BEGIN

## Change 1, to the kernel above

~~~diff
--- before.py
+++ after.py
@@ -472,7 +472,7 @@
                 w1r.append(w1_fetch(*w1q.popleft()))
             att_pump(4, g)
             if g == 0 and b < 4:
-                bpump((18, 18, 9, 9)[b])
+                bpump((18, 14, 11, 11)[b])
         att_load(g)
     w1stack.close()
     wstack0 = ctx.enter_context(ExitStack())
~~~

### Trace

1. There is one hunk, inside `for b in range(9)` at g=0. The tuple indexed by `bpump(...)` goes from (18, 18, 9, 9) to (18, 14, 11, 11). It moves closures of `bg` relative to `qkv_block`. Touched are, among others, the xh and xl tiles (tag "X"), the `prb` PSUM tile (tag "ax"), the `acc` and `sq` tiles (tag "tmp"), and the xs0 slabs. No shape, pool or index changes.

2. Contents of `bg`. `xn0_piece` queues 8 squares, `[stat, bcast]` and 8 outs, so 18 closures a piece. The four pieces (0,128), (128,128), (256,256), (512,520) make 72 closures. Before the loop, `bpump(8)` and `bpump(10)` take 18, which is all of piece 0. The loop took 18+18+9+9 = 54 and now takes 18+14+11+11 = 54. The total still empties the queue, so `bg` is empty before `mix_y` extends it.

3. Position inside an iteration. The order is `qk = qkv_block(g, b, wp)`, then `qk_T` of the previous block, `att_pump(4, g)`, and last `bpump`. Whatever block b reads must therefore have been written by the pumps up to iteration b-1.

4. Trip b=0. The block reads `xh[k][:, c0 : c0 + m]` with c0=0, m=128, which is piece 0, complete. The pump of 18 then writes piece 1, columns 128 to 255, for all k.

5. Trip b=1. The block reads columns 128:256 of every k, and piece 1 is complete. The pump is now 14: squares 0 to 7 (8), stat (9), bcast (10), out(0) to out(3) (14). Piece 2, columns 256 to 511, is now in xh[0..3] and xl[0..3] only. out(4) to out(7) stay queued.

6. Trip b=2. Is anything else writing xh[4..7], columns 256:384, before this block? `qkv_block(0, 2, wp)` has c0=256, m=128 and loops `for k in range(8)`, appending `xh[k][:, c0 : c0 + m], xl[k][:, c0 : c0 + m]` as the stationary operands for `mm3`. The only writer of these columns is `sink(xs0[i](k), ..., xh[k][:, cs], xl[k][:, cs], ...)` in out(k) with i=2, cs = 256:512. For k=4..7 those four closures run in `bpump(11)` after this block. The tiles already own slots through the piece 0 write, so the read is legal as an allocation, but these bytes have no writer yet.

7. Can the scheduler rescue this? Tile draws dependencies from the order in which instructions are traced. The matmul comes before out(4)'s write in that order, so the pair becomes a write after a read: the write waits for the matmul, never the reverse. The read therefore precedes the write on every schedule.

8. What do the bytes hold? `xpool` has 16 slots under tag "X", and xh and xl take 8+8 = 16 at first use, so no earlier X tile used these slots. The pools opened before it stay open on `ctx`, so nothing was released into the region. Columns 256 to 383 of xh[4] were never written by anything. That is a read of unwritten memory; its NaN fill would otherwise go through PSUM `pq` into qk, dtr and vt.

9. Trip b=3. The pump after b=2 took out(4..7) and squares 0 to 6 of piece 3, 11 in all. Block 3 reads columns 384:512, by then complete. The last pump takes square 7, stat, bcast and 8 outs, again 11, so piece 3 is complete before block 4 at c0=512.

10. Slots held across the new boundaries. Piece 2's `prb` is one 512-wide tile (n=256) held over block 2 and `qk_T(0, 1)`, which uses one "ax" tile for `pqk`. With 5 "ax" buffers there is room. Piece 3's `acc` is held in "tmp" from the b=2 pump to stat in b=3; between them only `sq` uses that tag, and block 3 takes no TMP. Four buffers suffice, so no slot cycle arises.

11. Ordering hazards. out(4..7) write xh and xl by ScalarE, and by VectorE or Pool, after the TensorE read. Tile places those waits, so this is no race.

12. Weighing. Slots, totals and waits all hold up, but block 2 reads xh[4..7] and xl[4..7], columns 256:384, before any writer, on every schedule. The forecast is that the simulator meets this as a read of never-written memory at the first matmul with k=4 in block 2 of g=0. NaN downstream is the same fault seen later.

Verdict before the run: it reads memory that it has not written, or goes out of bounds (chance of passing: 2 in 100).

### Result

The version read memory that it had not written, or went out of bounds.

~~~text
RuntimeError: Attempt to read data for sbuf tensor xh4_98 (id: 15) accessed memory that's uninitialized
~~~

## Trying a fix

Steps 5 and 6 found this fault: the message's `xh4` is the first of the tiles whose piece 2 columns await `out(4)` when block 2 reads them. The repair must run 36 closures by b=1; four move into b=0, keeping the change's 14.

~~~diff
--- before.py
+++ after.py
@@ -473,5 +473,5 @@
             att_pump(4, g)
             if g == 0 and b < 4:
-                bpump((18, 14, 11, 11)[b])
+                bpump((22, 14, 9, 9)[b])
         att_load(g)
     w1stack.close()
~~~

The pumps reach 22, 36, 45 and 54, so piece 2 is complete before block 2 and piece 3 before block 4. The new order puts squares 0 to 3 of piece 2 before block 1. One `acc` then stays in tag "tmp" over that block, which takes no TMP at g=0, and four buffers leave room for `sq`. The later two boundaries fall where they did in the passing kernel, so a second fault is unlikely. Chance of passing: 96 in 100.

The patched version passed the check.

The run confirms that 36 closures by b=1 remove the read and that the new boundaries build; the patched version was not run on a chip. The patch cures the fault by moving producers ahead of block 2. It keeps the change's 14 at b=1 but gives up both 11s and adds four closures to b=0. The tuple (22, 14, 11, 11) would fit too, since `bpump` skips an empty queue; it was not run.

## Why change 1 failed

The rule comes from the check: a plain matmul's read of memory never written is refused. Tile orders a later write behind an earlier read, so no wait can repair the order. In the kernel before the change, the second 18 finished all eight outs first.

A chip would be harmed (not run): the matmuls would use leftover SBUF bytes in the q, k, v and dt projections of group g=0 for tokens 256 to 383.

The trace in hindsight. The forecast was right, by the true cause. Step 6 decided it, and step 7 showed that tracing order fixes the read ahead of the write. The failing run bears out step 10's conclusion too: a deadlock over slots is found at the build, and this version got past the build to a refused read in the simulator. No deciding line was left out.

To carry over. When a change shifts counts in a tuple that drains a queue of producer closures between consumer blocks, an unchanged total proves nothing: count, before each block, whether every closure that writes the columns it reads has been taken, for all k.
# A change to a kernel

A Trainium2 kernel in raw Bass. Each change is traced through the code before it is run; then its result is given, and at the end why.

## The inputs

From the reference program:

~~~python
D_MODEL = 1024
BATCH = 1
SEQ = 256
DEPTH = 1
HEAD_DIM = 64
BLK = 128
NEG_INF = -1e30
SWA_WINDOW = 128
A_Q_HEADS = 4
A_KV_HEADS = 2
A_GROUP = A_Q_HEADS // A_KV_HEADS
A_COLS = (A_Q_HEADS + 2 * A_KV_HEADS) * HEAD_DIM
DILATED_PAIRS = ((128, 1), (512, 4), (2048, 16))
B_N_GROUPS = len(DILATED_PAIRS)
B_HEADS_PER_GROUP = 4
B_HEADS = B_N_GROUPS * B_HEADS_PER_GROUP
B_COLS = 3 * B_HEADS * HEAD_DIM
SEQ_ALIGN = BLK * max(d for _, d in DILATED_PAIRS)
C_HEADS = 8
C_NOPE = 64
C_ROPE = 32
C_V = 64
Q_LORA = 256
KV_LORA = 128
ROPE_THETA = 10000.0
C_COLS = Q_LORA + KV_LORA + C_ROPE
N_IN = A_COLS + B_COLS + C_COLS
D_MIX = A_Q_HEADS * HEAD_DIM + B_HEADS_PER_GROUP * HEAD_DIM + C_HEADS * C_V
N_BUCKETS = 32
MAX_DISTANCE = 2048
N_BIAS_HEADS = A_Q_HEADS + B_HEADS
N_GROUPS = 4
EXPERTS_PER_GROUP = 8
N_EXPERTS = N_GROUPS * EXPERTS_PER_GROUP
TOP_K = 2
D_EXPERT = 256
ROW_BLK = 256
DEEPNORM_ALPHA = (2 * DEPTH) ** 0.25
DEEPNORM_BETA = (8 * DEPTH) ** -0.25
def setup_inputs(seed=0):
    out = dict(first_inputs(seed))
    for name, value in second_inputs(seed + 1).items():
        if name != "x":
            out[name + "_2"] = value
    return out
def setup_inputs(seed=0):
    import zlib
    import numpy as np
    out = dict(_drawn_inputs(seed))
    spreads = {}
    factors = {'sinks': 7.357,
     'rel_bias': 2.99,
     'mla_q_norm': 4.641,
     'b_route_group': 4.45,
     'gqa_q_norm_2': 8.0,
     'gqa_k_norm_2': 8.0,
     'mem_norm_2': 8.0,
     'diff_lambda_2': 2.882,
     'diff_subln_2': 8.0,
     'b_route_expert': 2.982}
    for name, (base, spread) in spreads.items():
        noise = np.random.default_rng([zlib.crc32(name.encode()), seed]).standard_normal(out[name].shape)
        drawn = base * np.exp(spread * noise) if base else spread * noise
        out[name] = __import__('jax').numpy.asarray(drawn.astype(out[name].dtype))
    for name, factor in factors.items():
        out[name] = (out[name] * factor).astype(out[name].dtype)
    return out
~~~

END

- WHAT TO DO
The listing above holds a line with "To carry over." and a line with "## The inputs". Print the stretch from the first through the second, exactly and alone.

- EXPECTED ANSWER
To carry over. When a change shifts counts in a tuple that drains a queue of producer closures between consumer blocks, an unchanged total proves nothing: count, before each block, whether every closure that writes the columns it reads has been taken, for all k.
# A change to a kernel

A Trainium2 kernel in raw Bass. Each change is traced through the code before it is run; then its result is given, and at the end why.

## The inputs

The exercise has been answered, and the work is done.